──────── Materials provided

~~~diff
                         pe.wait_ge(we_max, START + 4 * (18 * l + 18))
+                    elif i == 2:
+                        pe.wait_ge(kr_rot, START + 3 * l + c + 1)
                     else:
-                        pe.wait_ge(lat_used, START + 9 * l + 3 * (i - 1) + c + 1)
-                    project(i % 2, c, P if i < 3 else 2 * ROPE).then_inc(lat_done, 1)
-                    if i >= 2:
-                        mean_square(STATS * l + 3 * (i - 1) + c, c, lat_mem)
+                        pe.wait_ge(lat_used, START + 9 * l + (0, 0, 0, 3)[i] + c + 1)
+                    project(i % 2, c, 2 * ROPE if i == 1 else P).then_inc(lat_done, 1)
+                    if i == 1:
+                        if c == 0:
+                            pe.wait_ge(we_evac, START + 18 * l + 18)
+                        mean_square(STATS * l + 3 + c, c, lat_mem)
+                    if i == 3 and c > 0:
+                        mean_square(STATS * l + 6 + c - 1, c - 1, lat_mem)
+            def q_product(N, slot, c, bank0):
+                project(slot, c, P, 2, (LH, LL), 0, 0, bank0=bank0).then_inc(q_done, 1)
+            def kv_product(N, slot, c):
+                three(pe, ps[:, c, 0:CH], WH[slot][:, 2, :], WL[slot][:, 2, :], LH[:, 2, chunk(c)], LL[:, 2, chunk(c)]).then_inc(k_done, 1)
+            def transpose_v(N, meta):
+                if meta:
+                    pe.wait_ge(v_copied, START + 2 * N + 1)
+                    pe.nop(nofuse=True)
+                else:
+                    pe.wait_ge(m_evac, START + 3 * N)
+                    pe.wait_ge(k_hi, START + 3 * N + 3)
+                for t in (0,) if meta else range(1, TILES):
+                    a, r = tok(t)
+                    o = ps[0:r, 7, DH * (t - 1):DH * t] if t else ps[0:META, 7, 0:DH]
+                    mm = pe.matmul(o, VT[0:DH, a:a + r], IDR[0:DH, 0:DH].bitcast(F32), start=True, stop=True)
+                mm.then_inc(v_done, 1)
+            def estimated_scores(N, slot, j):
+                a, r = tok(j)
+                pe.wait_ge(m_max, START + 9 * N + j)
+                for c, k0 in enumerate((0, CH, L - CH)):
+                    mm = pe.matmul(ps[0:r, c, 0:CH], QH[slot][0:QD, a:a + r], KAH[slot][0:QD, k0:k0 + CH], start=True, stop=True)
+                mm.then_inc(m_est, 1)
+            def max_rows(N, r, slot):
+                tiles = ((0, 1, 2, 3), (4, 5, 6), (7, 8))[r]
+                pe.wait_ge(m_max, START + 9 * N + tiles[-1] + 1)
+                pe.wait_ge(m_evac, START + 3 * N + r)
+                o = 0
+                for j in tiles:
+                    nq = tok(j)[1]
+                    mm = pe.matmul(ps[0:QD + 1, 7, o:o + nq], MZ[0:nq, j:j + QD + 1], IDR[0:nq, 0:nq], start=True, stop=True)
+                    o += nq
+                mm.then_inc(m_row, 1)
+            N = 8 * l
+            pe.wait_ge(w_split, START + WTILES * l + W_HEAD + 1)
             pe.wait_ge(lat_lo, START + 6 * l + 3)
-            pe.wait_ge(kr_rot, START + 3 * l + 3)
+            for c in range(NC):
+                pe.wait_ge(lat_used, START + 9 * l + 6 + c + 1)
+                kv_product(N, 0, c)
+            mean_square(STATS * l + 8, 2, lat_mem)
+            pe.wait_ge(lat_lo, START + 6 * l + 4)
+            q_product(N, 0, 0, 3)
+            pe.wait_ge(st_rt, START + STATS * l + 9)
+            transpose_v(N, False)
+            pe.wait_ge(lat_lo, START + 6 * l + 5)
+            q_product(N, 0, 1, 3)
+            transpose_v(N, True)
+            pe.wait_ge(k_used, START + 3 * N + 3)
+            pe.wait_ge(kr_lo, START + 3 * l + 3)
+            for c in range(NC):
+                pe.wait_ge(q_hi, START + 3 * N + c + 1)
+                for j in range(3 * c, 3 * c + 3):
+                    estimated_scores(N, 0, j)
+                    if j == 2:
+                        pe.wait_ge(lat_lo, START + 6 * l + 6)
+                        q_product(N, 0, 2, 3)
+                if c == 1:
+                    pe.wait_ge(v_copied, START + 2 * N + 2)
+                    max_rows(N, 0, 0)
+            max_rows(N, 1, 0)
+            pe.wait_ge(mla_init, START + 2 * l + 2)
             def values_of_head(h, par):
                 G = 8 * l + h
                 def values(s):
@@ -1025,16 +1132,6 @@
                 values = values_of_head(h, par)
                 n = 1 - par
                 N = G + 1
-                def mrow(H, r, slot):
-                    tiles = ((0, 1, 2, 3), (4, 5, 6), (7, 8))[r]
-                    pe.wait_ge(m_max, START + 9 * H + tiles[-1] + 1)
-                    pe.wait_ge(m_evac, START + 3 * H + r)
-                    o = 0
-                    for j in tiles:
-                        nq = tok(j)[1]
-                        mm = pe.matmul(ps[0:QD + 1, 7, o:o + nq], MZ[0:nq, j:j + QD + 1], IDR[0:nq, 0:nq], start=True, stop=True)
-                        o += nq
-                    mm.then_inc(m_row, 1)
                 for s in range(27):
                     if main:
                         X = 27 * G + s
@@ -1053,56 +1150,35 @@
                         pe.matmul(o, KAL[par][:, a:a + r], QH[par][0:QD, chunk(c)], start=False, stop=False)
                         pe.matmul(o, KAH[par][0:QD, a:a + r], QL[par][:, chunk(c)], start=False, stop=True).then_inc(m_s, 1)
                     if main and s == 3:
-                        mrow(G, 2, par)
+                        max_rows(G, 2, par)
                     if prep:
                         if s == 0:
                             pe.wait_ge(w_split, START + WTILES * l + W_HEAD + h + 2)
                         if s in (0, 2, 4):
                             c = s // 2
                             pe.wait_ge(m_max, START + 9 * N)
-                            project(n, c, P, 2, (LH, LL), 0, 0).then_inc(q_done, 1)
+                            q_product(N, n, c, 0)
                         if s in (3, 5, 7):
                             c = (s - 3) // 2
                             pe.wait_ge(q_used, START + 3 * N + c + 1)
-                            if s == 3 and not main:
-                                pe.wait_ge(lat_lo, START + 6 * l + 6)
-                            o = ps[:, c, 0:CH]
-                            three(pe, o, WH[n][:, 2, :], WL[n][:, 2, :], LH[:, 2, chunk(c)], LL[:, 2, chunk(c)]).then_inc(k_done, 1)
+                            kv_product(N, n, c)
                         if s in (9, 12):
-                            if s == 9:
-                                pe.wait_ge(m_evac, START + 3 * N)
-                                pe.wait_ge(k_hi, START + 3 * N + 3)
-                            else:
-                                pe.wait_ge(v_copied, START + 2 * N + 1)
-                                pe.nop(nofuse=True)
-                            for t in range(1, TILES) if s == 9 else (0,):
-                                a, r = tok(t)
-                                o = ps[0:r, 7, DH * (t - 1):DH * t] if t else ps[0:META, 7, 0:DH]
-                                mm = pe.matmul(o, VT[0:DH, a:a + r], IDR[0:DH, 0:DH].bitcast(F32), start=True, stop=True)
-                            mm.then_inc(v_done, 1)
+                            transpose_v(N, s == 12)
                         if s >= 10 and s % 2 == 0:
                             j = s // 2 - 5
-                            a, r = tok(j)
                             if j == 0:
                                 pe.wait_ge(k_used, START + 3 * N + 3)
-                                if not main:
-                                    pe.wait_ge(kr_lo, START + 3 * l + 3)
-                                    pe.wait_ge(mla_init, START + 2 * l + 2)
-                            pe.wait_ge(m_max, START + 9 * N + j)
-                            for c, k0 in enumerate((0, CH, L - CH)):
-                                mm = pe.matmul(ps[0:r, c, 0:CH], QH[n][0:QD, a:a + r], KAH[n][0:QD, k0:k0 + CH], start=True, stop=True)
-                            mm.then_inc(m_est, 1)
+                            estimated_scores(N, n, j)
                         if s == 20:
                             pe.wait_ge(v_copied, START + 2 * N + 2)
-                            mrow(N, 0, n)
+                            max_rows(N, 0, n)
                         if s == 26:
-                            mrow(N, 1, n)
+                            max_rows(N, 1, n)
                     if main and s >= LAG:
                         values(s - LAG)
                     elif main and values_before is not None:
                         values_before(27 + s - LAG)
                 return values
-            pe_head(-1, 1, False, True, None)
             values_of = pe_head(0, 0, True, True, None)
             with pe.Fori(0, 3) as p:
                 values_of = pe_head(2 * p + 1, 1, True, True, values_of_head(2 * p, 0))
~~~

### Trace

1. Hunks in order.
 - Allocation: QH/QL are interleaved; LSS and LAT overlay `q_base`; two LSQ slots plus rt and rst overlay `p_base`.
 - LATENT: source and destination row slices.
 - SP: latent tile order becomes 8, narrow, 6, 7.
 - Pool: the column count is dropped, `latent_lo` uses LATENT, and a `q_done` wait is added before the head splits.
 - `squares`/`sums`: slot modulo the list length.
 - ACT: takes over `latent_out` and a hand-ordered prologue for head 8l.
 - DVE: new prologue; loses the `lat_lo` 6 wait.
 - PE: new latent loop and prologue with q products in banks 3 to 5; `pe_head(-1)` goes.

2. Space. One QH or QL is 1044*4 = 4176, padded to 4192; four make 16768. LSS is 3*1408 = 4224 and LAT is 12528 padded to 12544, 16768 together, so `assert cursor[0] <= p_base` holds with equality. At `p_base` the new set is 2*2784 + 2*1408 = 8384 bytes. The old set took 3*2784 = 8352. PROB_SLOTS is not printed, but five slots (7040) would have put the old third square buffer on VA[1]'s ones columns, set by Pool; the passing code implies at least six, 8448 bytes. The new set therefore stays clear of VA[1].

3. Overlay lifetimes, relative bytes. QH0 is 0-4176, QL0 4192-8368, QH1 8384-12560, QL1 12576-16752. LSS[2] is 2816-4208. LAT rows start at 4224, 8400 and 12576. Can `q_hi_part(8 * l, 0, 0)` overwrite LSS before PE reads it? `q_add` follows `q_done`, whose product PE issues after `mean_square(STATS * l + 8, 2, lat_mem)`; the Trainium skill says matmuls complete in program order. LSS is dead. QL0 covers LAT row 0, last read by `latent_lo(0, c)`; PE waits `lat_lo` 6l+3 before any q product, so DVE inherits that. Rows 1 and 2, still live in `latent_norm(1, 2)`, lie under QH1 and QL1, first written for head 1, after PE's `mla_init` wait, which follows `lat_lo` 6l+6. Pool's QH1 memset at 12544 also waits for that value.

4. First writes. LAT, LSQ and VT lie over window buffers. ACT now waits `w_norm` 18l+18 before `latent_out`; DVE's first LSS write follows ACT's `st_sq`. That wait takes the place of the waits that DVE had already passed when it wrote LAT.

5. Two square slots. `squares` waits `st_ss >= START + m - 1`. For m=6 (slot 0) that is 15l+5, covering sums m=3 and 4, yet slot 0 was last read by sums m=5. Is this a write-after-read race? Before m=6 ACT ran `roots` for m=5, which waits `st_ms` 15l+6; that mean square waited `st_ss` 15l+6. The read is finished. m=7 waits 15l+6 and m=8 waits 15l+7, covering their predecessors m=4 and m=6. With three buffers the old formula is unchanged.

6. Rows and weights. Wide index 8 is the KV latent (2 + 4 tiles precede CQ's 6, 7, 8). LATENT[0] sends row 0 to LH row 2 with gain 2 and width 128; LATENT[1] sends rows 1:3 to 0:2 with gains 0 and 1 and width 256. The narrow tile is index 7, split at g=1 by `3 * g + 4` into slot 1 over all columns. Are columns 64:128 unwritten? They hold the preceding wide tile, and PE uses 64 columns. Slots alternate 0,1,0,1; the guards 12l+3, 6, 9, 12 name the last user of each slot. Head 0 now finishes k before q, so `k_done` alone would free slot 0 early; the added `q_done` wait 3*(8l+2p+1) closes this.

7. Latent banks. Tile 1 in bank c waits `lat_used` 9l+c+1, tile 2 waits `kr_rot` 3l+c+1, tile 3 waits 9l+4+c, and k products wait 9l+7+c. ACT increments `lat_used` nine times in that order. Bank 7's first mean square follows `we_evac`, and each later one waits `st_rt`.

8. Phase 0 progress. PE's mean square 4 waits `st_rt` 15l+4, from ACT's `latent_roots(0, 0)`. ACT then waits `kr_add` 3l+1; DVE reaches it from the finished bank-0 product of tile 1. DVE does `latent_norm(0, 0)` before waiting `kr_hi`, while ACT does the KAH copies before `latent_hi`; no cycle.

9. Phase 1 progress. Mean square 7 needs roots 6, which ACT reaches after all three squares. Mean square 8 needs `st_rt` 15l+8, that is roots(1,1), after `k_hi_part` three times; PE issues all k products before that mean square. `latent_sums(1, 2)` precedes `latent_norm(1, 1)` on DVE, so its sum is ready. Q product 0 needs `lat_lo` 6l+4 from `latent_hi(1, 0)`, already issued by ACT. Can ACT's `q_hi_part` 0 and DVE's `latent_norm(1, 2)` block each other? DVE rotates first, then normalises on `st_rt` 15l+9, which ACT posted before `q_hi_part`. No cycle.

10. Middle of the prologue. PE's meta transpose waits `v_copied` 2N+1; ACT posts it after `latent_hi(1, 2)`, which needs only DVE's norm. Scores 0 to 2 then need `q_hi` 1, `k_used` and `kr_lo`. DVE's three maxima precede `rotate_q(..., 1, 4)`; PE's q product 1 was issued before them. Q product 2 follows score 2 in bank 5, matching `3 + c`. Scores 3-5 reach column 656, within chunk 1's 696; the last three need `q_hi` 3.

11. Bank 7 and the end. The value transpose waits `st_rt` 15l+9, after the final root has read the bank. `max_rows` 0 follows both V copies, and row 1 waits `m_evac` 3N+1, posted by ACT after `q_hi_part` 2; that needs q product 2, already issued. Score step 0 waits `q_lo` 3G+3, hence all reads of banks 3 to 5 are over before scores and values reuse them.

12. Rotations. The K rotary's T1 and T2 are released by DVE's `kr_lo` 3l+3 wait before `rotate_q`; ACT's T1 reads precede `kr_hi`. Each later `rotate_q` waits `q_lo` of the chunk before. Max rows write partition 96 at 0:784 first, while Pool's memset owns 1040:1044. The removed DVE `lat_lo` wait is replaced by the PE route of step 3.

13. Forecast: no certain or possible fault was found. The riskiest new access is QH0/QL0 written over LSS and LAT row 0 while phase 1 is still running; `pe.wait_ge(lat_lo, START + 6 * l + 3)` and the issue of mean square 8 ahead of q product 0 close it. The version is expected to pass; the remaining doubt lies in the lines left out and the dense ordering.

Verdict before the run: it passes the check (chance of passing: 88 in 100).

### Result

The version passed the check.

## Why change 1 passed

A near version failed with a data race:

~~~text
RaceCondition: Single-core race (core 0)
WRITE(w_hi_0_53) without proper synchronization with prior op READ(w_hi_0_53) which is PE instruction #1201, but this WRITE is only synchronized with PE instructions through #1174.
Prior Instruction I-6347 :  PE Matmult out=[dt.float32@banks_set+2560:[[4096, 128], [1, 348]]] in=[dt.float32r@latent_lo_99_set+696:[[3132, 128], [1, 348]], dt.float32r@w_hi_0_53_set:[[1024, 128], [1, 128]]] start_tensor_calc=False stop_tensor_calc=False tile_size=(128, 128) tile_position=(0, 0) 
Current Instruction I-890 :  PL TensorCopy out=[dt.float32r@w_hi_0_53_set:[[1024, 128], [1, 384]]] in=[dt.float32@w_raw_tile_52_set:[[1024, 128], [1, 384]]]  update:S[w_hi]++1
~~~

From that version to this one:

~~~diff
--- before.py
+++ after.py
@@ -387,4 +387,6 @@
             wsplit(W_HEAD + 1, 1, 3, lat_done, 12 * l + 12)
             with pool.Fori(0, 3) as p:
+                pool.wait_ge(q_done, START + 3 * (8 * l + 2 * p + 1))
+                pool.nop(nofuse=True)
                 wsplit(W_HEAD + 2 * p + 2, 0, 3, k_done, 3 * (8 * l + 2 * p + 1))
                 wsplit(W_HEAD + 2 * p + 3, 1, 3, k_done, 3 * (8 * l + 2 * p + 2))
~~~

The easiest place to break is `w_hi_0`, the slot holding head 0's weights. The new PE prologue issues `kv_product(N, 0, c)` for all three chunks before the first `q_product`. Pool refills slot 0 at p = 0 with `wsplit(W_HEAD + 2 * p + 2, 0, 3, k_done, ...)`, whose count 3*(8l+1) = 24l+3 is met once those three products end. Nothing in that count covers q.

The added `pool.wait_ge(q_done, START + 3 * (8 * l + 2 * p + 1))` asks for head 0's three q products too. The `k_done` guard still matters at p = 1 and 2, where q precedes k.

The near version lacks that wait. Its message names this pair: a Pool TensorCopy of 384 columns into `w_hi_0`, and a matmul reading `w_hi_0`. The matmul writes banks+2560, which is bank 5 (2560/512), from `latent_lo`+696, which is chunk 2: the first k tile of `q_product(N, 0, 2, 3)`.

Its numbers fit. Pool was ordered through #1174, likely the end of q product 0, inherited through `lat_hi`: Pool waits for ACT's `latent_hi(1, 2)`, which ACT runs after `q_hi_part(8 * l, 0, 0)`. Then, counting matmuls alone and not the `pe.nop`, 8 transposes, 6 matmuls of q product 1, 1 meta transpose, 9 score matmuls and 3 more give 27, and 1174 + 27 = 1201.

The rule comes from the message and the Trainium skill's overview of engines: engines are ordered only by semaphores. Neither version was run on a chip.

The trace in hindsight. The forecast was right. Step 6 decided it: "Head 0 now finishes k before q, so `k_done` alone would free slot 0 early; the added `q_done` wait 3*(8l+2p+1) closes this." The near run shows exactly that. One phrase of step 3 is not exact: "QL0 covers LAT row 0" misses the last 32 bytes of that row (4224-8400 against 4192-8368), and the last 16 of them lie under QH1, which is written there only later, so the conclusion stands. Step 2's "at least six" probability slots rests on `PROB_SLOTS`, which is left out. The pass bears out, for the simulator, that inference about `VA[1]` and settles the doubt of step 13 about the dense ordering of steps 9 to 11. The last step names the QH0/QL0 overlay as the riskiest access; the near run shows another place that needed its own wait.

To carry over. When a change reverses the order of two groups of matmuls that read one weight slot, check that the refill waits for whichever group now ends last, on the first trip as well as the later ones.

────────────────

## Assignment
Copy each line of the preceding data that contains the string "passing".

## Task answer
2. Space. One QH or QL is 1044*4 = 4176, padded to 4192; four make 16768. LSS is 3*1408 = 4224 and LAT is 12528 padded to 12544, 16768 together, so `assert cursor[0] <= p_base` holds with equality. At `p_base` the new set is 2*2784 + 2*1408 = 8384 bytes. The old set took 3*2784 = 8352. PROB_SLOTS is not printed, but five slots (7040) would have put the old third square buffer on VA[1]'s ones columns, set by Pool; the passing code implies at least six, 8448 bytes. The new set therefore stays clear of VA[1].
Verdict before the run: it passes the check (chance of passing: 88 in 100).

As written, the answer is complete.